*** Opening GIVEN DATA ***
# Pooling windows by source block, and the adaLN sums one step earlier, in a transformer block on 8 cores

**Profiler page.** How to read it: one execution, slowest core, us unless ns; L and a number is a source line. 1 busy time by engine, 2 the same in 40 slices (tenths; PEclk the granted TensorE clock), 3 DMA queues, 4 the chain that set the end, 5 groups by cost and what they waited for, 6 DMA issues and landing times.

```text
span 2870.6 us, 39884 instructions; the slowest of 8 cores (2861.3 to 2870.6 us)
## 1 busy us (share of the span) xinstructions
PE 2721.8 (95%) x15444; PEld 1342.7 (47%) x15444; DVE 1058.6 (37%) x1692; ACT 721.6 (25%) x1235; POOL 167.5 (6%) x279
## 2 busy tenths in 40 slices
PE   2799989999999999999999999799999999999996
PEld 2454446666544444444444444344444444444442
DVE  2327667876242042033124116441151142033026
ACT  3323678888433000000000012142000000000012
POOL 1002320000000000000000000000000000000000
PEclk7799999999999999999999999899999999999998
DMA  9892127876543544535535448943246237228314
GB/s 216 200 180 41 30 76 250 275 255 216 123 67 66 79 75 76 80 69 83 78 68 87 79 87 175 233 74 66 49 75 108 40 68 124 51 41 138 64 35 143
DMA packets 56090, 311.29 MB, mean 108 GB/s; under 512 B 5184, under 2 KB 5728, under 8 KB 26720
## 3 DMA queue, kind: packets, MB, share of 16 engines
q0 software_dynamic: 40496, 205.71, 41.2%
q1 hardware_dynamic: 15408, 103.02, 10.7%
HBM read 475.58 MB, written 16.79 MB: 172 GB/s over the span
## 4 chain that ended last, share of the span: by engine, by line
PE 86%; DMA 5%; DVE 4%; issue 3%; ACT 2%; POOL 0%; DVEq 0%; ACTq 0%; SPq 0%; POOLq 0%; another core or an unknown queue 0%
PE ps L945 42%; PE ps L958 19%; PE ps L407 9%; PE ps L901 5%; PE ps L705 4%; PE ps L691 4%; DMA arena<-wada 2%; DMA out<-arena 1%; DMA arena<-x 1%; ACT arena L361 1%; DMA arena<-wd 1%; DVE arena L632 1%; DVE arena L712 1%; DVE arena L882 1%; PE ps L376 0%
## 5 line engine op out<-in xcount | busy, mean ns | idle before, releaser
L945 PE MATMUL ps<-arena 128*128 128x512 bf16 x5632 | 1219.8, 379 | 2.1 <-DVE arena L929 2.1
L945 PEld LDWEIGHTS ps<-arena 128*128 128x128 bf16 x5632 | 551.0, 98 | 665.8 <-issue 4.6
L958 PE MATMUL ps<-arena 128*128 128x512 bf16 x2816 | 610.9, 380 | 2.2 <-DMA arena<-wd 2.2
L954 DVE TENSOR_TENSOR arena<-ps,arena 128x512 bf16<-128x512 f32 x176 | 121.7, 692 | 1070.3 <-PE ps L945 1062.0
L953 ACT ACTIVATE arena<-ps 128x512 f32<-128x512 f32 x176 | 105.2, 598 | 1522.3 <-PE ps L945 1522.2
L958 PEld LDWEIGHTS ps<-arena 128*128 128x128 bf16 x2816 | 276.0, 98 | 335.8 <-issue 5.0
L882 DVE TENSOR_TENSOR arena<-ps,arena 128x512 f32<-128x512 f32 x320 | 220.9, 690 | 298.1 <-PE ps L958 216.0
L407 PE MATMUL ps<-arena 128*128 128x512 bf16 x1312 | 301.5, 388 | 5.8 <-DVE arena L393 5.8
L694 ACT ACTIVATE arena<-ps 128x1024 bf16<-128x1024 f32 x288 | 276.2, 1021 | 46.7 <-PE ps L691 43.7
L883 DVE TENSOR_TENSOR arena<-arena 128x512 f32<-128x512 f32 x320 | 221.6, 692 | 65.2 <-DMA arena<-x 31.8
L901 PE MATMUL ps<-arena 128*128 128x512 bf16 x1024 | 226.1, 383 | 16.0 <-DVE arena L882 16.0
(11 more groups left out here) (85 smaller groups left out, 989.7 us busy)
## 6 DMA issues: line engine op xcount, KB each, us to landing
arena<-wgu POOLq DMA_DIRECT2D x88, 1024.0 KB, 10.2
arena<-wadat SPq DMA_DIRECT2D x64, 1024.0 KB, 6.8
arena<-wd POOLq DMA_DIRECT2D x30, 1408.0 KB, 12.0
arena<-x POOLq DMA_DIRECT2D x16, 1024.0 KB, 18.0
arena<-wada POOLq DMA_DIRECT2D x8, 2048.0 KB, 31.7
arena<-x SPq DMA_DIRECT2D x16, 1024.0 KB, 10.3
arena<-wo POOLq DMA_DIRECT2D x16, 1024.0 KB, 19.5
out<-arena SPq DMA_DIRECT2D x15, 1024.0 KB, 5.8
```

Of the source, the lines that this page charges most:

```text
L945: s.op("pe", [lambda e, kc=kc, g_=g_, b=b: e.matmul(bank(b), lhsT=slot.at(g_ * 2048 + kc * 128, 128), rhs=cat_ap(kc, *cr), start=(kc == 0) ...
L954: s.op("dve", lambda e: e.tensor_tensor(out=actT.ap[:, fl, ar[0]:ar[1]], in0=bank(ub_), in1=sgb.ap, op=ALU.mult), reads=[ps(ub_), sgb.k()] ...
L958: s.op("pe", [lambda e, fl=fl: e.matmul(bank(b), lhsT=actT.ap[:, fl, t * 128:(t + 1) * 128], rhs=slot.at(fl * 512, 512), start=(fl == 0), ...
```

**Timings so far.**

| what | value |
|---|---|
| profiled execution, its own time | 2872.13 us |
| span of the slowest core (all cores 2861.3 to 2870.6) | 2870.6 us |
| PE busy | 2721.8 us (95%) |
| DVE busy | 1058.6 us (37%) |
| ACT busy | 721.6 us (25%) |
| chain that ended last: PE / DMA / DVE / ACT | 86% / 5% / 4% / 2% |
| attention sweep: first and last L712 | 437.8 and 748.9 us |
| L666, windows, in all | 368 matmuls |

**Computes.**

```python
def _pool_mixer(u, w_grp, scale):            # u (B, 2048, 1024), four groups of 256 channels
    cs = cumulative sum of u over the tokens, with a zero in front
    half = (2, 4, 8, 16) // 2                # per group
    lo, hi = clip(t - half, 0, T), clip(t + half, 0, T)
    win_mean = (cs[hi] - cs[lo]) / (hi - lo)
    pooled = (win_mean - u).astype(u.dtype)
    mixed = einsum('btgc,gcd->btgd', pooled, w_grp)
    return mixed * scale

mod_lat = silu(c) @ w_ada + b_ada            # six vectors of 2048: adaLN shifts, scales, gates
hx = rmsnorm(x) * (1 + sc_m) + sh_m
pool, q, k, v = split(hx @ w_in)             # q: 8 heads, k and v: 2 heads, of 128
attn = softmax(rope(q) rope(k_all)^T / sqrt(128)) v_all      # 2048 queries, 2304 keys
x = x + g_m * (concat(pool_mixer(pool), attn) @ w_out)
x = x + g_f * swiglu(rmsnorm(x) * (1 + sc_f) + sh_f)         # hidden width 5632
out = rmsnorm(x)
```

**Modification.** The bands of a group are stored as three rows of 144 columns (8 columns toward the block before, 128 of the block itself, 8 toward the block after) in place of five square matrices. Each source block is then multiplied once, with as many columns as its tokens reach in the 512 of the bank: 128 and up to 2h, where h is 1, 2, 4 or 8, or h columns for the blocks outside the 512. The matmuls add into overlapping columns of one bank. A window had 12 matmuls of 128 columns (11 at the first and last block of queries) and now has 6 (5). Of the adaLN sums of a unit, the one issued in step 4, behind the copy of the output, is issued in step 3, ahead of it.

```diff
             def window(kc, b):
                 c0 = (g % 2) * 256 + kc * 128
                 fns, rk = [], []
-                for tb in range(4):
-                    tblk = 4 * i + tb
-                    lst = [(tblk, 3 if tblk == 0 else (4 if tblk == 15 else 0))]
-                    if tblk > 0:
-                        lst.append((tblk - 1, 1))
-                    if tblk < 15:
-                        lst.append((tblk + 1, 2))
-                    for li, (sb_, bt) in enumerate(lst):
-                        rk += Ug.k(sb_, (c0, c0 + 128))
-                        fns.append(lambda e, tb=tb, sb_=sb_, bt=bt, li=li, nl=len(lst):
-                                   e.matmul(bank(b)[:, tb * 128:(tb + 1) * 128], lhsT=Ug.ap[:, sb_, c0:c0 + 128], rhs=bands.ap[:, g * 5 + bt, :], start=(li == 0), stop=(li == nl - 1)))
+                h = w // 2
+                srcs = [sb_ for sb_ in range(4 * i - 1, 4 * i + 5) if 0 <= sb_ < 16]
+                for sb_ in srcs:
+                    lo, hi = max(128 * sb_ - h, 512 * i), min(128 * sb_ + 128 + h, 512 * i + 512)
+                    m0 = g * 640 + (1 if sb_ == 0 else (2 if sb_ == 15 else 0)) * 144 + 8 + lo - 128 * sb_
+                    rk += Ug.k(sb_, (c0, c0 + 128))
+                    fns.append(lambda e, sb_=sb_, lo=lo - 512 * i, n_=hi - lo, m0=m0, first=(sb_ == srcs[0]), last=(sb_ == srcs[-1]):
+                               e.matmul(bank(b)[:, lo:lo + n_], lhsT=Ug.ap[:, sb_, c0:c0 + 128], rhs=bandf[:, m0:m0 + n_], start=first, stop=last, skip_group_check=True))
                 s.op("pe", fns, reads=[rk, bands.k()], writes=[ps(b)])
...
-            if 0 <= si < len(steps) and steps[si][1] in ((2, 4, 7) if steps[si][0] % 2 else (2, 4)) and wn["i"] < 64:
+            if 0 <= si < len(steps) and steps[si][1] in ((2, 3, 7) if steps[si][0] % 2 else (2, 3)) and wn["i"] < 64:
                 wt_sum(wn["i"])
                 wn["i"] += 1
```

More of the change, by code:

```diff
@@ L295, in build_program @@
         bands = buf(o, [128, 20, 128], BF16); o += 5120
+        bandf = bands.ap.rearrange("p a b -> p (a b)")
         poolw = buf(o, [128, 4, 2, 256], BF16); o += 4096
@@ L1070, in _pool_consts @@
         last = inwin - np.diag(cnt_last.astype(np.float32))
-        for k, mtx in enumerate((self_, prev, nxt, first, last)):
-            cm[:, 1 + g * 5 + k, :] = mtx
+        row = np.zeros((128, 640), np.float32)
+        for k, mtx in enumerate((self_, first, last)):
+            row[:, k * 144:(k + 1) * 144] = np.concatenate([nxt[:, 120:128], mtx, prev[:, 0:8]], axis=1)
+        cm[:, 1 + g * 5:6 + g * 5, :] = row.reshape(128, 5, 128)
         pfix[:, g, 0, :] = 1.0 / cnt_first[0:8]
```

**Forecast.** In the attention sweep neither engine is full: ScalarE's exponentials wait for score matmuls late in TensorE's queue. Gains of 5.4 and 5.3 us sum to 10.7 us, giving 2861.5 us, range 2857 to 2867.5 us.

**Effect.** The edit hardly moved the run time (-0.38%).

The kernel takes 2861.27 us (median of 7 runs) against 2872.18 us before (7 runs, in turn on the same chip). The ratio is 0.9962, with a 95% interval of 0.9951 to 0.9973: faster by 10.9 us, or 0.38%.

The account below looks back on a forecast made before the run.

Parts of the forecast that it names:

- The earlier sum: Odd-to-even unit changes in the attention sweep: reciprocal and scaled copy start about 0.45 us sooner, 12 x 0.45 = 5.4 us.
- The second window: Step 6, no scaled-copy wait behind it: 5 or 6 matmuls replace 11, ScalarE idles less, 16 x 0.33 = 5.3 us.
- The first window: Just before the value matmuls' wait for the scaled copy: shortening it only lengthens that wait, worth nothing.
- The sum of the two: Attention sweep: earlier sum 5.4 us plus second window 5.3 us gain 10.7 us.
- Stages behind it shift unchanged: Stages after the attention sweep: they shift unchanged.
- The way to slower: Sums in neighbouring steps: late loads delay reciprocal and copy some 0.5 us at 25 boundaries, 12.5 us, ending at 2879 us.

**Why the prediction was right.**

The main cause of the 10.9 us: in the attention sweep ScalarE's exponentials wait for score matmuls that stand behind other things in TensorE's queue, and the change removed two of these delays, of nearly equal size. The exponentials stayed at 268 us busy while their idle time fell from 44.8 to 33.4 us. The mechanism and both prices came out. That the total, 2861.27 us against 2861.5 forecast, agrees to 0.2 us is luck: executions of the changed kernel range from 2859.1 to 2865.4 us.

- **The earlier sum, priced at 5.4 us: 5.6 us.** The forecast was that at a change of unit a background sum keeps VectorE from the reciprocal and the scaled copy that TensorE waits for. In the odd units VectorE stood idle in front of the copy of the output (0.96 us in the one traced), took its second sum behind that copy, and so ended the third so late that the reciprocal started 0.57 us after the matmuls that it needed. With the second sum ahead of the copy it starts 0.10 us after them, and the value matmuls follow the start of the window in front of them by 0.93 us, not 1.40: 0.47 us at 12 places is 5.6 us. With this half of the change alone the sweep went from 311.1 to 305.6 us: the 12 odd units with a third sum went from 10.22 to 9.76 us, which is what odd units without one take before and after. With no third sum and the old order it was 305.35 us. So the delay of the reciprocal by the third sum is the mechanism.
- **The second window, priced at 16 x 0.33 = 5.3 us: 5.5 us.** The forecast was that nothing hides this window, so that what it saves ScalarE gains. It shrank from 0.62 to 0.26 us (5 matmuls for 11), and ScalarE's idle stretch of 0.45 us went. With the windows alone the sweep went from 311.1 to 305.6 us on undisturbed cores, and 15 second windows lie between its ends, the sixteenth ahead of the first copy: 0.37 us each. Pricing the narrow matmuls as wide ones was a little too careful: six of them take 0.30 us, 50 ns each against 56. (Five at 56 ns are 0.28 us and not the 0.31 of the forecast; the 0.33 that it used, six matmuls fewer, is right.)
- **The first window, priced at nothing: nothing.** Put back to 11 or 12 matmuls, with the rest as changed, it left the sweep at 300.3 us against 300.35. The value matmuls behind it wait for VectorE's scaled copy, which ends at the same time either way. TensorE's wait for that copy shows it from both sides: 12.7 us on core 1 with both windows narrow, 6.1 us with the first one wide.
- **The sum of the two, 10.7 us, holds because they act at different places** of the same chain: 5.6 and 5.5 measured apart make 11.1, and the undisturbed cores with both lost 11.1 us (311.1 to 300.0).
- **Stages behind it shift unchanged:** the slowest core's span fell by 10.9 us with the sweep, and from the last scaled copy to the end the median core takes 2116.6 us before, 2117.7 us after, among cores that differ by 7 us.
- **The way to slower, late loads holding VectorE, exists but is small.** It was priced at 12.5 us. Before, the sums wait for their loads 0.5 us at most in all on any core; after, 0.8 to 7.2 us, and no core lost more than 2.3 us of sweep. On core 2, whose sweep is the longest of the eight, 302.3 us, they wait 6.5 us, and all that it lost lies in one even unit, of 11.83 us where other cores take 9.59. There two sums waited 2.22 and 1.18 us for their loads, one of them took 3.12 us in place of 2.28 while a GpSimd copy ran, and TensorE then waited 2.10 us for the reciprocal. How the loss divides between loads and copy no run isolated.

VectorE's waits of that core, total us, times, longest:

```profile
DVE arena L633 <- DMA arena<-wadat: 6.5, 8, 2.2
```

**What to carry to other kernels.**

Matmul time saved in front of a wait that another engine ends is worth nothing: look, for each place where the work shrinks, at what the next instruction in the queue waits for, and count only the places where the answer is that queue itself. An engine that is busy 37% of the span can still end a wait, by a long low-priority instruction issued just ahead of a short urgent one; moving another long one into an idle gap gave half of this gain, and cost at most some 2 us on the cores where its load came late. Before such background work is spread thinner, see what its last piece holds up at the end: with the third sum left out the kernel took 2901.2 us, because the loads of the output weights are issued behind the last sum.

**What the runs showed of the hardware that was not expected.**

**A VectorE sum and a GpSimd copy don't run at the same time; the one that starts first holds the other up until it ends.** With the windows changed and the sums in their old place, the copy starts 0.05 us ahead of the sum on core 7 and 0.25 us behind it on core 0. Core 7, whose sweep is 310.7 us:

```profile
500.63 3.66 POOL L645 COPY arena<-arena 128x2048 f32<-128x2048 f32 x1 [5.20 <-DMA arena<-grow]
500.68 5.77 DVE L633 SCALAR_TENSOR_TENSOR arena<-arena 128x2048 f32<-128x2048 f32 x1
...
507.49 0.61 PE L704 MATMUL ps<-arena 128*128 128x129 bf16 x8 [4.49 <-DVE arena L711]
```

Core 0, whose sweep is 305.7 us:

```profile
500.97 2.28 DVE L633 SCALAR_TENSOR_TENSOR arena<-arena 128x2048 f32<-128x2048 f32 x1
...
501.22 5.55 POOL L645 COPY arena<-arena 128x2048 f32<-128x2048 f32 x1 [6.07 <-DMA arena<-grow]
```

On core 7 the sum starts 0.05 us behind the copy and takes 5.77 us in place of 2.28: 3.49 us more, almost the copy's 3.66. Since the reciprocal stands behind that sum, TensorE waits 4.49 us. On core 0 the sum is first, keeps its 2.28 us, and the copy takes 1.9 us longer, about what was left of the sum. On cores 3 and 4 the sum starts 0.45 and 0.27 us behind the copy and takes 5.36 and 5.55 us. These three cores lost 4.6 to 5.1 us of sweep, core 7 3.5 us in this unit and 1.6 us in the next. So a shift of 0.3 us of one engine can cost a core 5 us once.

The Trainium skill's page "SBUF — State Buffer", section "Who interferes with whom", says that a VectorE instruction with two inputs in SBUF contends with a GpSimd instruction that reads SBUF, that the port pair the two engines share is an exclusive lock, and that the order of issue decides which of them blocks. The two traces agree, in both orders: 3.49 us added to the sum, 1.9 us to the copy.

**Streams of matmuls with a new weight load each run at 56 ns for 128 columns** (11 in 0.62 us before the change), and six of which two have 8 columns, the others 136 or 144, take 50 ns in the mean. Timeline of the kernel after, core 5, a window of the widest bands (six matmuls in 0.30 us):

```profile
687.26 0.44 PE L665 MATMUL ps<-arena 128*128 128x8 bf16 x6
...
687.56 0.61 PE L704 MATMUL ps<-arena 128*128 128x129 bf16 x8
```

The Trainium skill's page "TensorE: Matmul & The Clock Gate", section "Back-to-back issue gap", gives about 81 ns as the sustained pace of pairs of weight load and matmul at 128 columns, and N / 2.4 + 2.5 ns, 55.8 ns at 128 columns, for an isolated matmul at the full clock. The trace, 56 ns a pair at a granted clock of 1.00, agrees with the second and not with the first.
*** Closing GIVEN DATA ***
[INSTRUCTIONS FOR THE TASK]
Tally the lines above that contain the string "against". Respond with the total alone.

[FINISHED TASK]
4